Provided information:
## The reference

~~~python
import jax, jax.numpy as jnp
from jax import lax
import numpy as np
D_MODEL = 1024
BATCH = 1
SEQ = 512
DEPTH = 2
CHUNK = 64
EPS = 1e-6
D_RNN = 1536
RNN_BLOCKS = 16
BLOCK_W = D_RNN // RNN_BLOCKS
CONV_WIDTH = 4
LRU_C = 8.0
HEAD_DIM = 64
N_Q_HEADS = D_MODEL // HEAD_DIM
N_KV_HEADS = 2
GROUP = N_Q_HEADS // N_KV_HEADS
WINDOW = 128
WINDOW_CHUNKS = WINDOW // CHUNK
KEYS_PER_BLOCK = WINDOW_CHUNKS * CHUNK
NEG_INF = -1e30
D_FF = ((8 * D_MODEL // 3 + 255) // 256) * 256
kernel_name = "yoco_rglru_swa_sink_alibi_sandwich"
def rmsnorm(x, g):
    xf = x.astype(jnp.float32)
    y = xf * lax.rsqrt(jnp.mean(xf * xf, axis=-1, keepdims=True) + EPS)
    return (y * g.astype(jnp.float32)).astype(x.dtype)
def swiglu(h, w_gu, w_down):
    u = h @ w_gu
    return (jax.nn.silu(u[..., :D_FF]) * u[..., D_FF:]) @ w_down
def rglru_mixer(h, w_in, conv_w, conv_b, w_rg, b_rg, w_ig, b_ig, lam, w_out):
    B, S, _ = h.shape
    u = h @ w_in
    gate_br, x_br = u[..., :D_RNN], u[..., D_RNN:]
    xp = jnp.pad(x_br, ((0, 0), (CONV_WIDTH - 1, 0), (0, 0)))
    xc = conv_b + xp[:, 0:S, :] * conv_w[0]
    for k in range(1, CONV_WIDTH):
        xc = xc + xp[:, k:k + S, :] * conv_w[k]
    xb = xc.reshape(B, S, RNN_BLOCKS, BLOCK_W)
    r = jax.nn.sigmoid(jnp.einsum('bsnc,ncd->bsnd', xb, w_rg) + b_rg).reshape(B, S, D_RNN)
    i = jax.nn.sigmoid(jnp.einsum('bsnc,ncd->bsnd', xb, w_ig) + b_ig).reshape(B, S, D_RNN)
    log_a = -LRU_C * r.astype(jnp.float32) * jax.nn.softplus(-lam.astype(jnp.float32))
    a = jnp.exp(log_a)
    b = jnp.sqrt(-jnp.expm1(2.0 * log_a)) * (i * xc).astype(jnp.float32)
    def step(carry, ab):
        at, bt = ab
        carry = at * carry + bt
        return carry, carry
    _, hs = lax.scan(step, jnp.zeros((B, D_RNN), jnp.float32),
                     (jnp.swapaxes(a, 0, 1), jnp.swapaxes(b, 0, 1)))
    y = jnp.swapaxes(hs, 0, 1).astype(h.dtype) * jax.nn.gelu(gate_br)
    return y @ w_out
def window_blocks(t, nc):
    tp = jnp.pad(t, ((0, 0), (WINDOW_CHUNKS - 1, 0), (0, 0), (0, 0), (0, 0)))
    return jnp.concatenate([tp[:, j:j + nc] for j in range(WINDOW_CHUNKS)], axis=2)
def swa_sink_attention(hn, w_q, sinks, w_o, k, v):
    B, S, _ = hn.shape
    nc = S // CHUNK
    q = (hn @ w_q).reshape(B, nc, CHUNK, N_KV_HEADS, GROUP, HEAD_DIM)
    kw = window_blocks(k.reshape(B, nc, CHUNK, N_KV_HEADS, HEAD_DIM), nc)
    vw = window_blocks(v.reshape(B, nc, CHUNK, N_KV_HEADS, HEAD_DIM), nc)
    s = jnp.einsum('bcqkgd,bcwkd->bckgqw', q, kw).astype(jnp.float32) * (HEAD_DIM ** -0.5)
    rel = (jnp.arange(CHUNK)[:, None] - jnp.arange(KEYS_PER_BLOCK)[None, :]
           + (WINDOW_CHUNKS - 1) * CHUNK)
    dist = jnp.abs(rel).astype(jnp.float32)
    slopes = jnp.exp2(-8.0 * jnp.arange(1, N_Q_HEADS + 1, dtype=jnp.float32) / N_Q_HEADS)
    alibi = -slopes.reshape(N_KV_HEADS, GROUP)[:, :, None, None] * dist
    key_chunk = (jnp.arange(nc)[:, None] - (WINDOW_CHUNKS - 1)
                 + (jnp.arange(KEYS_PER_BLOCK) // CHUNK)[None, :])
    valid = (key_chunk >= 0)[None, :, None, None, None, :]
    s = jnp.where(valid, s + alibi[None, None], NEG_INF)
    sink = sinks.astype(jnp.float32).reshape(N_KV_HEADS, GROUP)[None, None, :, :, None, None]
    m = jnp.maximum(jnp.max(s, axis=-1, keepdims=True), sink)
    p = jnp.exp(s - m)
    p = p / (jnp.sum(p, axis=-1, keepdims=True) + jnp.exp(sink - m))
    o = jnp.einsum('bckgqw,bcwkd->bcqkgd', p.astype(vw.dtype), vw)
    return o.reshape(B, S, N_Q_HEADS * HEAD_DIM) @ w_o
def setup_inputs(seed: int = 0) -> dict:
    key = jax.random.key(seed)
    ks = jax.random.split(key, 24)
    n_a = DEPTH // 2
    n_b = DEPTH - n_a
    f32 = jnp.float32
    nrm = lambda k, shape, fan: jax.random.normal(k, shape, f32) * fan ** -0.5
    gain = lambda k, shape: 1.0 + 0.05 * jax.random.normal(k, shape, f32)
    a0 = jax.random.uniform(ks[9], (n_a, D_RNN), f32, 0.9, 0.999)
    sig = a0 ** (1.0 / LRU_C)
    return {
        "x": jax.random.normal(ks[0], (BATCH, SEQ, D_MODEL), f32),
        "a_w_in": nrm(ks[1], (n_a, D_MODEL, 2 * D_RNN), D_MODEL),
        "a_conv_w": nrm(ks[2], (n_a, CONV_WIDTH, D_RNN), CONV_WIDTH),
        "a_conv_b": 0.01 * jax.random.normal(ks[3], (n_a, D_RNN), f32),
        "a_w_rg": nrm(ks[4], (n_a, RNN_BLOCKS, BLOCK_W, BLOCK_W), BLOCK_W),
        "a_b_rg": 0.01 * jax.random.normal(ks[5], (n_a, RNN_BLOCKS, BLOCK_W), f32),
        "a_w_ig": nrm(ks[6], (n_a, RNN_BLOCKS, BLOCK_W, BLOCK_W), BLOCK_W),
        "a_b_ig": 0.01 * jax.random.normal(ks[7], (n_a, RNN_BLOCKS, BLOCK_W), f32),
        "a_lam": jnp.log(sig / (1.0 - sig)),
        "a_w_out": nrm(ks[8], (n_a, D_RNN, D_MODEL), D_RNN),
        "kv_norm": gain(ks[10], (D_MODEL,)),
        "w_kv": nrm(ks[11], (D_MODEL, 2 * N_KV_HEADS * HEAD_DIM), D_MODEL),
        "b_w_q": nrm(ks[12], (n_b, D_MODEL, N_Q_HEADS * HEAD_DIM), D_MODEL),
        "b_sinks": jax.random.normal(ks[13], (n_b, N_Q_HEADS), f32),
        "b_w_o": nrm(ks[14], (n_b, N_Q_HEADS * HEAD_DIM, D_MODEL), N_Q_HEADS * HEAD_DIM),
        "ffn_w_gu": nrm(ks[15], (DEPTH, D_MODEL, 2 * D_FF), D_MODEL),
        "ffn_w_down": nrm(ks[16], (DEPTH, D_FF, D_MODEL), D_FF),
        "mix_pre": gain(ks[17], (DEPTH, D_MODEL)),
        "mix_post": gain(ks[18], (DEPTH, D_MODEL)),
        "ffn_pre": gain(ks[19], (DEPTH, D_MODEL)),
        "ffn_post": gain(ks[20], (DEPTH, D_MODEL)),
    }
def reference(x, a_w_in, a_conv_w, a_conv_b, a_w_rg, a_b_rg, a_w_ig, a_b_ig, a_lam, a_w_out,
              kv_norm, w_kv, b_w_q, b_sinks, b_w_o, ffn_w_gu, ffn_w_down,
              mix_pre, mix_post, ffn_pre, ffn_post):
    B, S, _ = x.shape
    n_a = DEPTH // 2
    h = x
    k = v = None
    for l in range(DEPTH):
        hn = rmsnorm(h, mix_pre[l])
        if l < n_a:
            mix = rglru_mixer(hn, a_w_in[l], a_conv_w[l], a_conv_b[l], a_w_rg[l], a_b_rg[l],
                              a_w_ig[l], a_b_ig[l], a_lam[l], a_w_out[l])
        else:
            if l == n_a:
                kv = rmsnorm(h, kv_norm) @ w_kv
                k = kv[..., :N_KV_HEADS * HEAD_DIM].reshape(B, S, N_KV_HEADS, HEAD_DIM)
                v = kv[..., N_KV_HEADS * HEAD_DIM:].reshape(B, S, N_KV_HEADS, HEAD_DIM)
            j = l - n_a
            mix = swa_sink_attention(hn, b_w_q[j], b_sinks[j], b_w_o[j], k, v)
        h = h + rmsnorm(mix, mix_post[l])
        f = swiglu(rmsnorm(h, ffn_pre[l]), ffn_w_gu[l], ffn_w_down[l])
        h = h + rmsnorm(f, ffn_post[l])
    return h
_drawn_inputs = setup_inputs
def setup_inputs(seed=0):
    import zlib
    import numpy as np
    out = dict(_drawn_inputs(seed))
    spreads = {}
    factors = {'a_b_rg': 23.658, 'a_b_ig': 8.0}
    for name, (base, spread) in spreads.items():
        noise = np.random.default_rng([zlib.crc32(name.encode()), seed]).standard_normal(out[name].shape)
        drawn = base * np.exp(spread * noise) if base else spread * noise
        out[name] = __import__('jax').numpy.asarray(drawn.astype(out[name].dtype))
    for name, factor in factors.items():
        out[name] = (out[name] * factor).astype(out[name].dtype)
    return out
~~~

* * *

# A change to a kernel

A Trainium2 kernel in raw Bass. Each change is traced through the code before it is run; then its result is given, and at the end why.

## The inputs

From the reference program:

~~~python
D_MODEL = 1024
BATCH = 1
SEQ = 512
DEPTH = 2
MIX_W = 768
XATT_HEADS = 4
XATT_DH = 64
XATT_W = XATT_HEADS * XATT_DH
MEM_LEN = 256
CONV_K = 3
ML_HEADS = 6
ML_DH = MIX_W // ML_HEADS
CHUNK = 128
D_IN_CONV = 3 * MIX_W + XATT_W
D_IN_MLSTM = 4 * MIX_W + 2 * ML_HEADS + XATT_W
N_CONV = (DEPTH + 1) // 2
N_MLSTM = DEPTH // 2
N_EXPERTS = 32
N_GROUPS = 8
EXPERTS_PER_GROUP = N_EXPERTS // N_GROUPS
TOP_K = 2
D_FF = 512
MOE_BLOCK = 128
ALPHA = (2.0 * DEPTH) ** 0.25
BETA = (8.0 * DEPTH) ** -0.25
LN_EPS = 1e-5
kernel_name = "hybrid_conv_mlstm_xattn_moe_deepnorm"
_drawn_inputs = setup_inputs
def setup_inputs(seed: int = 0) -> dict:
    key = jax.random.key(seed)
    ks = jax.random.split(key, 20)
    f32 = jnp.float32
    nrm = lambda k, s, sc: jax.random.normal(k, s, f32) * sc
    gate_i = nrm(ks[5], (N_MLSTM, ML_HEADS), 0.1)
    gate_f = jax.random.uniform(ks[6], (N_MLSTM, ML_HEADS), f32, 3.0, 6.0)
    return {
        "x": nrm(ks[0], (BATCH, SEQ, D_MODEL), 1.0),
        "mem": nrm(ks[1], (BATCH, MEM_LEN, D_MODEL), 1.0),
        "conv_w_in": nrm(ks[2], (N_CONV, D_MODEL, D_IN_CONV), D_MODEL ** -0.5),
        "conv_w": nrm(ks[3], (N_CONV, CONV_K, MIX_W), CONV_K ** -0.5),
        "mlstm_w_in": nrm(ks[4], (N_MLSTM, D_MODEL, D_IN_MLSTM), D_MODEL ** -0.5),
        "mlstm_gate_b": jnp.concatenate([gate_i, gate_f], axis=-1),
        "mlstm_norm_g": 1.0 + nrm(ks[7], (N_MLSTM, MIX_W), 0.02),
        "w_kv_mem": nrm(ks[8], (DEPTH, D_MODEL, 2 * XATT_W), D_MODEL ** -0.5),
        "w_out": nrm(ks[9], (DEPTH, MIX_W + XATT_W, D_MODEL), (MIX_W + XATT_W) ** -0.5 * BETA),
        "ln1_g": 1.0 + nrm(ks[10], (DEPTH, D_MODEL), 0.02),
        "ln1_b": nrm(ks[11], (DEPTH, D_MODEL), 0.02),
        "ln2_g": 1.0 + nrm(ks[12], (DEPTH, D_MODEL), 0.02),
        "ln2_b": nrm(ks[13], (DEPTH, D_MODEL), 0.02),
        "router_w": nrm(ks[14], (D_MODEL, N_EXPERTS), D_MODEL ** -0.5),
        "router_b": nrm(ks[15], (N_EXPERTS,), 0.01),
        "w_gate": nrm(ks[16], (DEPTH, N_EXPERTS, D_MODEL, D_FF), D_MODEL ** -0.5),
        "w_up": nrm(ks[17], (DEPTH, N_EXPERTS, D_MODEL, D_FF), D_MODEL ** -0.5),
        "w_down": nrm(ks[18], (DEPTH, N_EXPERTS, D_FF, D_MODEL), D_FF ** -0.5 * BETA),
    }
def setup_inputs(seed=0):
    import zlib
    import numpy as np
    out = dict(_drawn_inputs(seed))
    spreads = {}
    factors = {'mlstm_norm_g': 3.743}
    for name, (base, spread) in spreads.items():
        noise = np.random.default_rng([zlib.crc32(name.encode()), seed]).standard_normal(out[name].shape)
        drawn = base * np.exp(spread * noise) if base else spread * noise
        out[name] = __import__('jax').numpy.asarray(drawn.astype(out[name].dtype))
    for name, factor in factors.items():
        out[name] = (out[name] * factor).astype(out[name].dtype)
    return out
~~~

Work required: Starting at the line that has "WINDOW_CHUNKS = WINDOW // CHUNK" and ending at the line that has "gate_br, x_br = u[..., :D_RNN], u[..., D_RNN:]", please write out the lines above exactly, leaving out all others.

Solution:
WINDOW_CHUNKS = WINDOW // CHUNK
KEYS_PER_BLOCK = WINDOW_CHUNKS * CHUNK
NEG_INF = -1e30
D_FF = ((8 * D_MODEL // 3 + 255) // 256) * 256
kernel_name = "yoco_rglru_swa_sink_alibi_sandwich"
def rmsnorm(x, g):
    xf = x.astype(jnp.float32)
    y = xf * lax.rsqrt(jnp.mean(xf * xf, axis=-1, keepdims=True) + EPS)
    return (y * g.astype(jnp.float32)).astype(x.dtype)
def swiglu(h, w_gu, w_down):
    u = h @ w_gu
    return (jax.nn.silu(u[..., :D_FF]) * u[..., D_FF:]) @ w_down
def rglru_mixer(h, w_in, conv_w, conv_b, w_rg, b_rg, w_ig, b_ig, lam, w_out):
    B, S, _ = h.shape
    u = h @ w_in
    gate_br, x_br = u[..., :D_RNN], u[..., D_RNN:]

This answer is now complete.